#### [What is required]
Scan the entries and tally the lines that include the string "self". Reply with the figure alone.

#### [Data for this task]
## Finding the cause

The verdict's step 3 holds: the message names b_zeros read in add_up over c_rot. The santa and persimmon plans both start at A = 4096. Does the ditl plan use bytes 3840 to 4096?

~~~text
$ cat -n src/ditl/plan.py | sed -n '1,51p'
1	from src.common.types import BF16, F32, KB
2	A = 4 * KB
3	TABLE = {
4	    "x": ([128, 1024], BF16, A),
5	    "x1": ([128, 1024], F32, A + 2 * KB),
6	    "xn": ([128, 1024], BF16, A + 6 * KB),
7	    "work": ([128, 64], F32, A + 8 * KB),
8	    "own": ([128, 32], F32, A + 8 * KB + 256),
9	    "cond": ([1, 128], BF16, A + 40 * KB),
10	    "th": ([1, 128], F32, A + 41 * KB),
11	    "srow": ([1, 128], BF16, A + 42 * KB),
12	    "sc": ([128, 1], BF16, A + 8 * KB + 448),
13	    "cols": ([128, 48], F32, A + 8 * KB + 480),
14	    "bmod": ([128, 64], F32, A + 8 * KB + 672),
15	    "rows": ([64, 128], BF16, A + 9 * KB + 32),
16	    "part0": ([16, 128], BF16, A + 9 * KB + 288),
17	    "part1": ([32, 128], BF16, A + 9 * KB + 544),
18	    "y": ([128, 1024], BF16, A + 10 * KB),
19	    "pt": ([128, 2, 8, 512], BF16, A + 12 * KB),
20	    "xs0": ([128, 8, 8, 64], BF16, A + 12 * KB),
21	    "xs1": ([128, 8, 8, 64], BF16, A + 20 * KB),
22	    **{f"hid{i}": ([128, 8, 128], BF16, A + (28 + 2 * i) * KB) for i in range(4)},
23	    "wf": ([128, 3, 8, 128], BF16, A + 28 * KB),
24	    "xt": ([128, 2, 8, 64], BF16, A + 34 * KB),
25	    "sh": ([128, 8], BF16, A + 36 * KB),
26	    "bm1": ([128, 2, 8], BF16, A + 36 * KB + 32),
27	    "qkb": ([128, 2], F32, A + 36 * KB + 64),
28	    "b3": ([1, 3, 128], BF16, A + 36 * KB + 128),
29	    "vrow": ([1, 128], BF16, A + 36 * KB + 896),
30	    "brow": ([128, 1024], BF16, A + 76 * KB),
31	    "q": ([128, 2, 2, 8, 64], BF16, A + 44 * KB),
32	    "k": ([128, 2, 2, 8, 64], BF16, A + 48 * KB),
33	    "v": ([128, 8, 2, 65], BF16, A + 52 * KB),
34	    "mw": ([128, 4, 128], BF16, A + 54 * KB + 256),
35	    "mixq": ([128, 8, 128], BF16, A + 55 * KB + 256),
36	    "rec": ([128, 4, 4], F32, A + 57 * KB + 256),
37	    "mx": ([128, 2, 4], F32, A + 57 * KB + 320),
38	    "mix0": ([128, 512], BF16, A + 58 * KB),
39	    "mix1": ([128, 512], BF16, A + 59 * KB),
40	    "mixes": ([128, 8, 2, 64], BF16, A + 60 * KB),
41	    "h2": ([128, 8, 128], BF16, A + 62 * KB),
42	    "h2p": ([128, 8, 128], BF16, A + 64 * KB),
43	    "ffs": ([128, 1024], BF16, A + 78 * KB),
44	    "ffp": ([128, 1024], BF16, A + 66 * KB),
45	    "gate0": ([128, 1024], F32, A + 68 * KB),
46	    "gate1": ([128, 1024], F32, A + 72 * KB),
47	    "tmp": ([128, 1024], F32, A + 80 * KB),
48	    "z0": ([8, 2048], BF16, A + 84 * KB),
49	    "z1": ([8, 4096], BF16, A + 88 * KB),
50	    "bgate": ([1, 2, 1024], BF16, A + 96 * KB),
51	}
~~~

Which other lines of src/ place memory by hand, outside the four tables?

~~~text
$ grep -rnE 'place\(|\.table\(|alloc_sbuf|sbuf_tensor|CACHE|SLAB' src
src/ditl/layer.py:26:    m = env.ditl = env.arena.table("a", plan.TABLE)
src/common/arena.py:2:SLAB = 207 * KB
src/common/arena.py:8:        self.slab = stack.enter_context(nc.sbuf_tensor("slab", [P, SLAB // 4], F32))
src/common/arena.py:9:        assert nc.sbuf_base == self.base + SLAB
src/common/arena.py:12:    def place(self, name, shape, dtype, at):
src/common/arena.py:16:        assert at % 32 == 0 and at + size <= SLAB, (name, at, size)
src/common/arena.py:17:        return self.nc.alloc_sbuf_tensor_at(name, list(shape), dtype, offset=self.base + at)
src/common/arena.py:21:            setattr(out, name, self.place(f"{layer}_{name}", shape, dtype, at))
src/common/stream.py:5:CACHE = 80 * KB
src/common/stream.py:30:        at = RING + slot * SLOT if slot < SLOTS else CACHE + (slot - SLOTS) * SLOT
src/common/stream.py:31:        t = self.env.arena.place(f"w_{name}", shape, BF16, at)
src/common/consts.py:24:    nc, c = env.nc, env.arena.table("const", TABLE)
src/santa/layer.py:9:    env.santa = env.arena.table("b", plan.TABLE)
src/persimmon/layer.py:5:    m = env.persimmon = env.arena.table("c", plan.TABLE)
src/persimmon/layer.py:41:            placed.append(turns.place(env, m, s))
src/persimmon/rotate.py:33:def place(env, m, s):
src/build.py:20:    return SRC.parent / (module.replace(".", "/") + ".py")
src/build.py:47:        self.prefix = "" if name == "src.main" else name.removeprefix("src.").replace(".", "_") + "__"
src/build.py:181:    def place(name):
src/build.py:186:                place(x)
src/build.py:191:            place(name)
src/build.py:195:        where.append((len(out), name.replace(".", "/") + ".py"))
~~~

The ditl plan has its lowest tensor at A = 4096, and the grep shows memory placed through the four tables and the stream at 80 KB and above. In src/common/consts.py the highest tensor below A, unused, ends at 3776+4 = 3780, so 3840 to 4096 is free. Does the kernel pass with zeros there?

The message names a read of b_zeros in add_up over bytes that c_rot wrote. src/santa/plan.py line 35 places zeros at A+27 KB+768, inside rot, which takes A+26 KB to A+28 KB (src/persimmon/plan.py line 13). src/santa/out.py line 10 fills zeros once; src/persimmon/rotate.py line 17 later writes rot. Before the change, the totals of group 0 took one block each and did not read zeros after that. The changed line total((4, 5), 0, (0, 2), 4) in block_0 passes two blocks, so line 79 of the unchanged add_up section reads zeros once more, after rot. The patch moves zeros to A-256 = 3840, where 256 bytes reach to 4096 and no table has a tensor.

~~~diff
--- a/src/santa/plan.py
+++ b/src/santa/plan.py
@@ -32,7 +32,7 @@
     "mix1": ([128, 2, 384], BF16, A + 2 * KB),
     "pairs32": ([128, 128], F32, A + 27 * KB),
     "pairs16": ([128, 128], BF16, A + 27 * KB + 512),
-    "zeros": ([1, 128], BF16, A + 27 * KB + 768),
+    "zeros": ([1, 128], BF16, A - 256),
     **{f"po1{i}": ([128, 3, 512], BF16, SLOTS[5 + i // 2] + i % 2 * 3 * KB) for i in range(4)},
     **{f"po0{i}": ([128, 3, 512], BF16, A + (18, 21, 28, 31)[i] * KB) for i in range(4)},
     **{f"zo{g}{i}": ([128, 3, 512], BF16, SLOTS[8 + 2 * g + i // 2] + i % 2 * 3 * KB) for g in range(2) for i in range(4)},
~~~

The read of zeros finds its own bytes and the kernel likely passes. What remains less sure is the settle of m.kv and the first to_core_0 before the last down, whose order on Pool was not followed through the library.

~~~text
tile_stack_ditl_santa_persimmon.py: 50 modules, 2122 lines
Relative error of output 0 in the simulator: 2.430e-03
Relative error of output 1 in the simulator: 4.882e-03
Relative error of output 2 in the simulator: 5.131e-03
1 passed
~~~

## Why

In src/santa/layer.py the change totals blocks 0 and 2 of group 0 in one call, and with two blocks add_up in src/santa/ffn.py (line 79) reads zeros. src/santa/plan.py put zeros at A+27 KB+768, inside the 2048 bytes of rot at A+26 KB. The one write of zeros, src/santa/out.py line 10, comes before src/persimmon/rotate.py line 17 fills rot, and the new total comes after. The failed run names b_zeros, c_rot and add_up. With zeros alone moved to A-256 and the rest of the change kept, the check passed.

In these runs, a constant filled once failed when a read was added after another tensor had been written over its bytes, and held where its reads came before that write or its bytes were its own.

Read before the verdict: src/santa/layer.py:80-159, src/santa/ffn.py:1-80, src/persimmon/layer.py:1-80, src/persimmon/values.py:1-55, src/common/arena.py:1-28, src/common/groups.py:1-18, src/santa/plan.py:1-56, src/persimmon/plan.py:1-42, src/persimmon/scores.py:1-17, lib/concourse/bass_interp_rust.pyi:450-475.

#### [Answer to this task]
7